▶ _What is needed_
The answer is to be an exact copy of the lines below running from the line with "GLA_GATE_RANK = 16" down to the line with "out = dict(_drawn_inputs(seed))", both ends included, and nothing more.

▶ _Study material_
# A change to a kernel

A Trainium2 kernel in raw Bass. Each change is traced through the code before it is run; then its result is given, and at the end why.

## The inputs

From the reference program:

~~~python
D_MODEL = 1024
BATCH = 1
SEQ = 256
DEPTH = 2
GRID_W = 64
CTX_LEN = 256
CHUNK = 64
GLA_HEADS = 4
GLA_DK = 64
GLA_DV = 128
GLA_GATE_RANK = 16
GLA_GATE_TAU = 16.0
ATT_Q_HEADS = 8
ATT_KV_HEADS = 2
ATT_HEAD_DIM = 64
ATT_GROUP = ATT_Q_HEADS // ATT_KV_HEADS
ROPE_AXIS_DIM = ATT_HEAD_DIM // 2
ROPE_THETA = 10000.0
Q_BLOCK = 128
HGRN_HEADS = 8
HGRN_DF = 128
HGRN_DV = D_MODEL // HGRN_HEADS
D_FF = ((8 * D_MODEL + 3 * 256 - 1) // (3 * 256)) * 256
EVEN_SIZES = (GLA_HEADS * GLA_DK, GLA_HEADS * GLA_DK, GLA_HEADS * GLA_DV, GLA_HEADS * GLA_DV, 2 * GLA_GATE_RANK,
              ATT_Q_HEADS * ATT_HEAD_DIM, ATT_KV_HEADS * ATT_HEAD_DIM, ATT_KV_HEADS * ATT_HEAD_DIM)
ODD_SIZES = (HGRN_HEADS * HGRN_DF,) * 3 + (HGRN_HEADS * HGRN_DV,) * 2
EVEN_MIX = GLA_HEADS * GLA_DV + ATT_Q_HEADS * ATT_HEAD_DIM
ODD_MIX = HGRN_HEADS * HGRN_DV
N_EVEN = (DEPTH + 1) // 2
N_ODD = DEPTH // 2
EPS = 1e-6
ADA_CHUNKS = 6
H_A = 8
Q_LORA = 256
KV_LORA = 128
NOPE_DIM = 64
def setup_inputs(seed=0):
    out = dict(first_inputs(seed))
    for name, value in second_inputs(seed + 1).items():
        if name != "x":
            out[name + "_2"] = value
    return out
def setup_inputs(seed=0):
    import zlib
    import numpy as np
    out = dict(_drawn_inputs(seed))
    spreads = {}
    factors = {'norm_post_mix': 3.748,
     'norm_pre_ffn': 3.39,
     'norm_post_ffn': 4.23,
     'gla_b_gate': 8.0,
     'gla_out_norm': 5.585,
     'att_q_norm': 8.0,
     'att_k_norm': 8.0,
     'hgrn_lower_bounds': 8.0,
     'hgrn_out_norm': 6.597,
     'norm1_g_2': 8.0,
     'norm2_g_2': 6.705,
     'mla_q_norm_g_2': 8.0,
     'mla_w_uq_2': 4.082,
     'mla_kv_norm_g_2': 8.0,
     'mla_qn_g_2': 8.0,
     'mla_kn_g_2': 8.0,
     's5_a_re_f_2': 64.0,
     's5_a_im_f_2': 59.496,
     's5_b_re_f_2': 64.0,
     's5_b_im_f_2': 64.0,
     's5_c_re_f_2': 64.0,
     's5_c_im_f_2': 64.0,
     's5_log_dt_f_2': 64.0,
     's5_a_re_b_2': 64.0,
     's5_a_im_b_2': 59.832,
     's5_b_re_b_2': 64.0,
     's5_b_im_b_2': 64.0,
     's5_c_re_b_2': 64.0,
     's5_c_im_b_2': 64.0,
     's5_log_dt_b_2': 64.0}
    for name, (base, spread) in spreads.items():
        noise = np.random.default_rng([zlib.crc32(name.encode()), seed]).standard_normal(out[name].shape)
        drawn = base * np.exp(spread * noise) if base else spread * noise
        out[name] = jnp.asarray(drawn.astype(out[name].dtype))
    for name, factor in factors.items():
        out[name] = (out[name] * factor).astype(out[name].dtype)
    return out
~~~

▶ _Output_
GLA_GATE_RANK = 16
GLA_GATE_TAU = 16.0
ATT_Q_HEADS = 8
ATT_KV_HEADS = 2
ATT_HEAD_DIM = 64
ATT_GROUP = ATT_Q_HEADS // ATT_KV_HEADS
ROPE_AXIS_DIM = ATT_HEAD_DIM // 2
ROPE_THETA = 10000.0
Q_BLOCK = 128
HGRN_HEADS = 8
HGRN_DF = 128
HGRN_DV = D_MODEL // HGRN_HEADS
D_FF = ((8 * D_MODEL + 3 * 256 - 1) // (3 * 256)) * 256
EVEN_SIZES = (GLA_HEADS * GLA_DK, GLA_HEADS * GLA_DK, GLA_HEADS * GLA_DV, GLA_HEADS * GLA_DV, 2 * GLA_GATE_RANK,
              ATT_Q_HEADS * ATT_HEAD_DIM, ATT_KV_HEADS * ATT_HEAD_DIM, ATT_KV_HEADS * ATT_HEAD_DIM)
ODD_SIZES = (HGRN_HEADS * HGRN_DF,) * 3 + (HGRN_HEADS * HGRN_DV,) * 2
EVEN_MIX = GLA_HEADS * GLA_DV + ATT_Q_HEADS * ATT_HEAD_DIM
ODD_MIX = HGRN_HEADS * HGRN_DV
N_EVEN = (DEPTH + 1) // 2
N_ODD = DEPTH // 2
EPS = 1e-6
ADA_CHUNKS = 6
H_A = 8
Q_LORA = 256
KV_LORA = 128
NOPE_DIM = 64
def setup_inputs(seed=0):
    out = dict(first_inputs(seed))
    for name, value in second_inputs(seed + 1).items():
        if name != "x":
            out[name + "_2"] = value
    return out
def setup_inputs(seed=0):
    import zlib
    import numpy as np
    out = dict(_drawn_inputs(seed))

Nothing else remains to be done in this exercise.